▸ **WHAT THE TASK ASKS**:
Write out exactly the lines of the entries below, from the first through the line containing "needed at n=6.", and nothing beyond them.

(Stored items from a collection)
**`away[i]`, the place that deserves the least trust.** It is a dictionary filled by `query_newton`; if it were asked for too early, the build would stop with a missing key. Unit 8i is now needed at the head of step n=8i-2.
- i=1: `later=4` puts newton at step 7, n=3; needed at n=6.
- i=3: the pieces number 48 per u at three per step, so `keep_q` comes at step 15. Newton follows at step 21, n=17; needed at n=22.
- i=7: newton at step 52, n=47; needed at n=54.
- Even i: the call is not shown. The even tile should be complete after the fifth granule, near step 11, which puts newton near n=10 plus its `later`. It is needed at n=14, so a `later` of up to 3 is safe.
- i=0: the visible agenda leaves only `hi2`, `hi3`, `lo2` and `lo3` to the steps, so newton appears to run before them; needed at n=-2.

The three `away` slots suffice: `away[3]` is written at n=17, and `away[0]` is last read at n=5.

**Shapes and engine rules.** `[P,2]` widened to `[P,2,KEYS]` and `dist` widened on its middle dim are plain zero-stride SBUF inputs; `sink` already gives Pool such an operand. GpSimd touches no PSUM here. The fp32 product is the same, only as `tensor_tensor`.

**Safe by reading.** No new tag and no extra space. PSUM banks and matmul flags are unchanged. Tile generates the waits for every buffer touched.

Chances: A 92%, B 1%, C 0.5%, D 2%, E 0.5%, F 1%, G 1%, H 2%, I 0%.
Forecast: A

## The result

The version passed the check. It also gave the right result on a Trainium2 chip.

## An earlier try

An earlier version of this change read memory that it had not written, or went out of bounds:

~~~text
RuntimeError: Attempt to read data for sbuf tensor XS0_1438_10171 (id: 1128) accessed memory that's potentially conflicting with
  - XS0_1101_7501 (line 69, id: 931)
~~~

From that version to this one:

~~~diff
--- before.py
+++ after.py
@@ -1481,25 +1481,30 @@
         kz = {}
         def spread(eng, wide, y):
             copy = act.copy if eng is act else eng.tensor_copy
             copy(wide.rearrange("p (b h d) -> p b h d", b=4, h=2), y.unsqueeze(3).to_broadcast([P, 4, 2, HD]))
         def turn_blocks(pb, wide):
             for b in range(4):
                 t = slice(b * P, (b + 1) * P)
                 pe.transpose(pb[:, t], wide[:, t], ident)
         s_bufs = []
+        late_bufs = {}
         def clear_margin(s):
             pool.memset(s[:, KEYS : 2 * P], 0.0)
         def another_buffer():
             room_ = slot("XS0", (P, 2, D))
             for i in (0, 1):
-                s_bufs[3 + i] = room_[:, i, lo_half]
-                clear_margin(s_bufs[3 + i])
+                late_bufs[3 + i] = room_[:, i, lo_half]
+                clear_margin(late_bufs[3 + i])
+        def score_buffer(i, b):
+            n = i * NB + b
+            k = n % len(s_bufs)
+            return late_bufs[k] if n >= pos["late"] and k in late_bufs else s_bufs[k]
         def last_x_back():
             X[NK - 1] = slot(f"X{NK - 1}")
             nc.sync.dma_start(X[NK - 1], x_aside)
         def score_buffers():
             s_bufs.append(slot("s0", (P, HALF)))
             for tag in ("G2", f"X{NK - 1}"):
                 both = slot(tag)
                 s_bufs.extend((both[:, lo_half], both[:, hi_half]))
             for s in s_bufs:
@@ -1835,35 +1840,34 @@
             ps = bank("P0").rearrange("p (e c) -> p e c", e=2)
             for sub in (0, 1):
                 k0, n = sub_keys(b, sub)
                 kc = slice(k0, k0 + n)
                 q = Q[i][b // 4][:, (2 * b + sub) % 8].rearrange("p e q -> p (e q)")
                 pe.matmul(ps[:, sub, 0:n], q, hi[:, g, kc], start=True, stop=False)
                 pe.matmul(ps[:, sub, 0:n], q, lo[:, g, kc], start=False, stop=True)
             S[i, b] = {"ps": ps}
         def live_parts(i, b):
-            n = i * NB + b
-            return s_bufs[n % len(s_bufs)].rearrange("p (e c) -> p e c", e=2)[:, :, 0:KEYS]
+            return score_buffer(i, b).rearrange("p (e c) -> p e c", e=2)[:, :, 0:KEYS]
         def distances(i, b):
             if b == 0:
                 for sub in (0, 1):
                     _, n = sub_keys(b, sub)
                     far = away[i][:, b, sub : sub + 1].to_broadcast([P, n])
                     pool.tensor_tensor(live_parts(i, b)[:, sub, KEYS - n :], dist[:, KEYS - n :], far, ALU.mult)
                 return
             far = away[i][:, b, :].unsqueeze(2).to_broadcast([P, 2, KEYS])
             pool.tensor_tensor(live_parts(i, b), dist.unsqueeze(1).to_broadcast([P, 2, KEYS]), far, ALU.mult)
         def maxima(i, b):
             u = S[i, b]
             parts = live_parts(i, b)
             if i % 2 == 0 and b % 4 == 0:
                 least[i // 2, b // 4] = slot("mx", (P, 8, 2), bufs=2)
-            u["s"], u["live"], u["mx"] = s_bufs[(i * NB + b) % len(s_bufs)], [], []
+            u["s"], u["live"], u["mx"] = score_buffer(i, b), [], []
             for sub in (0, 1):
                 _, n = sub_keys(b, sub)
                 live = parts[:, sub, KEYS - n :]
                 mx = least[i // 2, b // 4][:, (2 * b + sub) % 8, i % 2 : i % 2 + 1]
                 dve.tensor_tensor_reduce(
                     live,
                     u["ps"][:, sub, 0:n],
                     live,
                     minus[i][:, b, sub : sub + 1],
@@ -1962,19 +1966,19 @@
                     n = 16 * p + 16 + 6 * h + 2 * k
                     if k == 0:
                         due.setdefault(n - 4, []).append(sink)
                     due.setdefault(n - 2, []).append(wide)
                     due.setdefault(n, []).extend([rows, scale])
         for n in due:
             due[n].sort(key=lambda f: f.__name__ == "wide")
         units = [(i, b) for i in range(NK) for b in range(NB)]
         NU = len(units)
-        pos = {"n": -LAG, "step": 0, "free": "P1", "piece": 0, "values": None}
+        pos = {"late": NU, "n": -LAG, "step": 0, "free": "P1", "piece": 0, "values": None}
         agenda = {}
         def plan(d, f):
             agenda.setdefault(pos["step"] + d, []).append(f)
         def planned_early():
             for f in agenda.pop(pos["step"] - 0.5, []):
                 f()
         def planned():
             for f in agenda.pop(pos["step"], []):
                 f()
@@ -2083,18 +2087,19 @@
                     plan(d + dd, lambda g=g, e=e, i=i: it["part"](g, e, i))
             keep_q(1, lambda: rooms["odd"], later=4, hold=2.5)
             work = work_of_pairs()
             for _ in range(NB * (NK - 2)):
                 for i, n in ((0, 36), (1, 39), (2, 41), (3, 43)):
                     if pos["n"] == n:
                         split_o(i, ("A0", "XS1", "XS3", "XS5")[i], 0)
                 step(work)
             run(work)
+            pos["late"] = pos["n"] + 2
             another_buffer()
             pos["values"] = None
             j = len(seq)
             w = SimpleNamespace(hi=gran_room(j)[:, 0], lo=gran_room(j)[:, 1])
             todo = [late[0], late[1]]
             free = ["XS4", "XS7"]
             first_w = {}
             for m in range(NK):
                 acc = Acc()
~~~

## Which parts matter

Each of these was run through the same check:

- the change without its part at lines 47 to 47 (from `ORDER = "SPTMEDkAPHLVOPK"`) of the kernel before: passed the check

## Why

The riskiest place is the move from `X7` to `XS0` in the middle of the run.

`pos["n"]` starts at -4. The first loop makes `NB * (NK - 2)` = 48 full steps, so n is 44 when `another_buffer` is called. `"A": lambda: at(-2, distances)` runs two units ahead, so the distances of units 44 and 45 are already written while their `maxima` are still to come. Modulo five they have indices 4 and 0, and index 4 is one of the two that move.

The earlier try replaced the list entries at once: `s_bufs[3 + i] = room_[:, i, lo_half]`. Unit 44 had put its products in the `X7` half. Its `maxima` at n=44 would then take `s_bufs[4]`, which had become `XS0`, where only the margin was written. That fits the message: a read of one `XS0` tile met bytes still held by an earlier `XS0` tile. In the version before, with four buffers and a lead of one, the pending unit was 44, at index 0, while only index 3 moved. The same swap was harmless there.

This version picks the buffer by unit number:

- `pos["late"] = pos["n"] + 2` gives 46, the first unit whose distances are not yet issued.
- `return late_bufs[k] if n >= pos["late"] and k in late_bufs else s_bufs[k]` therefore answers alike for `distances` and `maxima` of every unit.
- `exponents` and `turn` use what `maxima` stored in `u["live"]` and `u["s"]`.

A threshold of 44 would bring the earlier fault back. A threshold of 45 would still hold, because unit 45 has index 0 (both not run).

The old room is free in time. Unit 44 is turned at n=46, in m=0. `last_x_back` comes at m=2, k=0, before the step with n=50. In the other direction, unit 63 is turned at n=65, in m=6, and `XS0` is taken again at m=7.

▸ **EXERCISE SOLUTION**:
**`away[i]`, the place that deserves the least trust.** It is a dictionary filled by `query_newton`; if it were asked for too early, the build would stop with a missing key. Unit 8i is now needed at the head of step n=8i-2.
- i=1: `later=4` puts newton at step 7, n=3; needed at n=6.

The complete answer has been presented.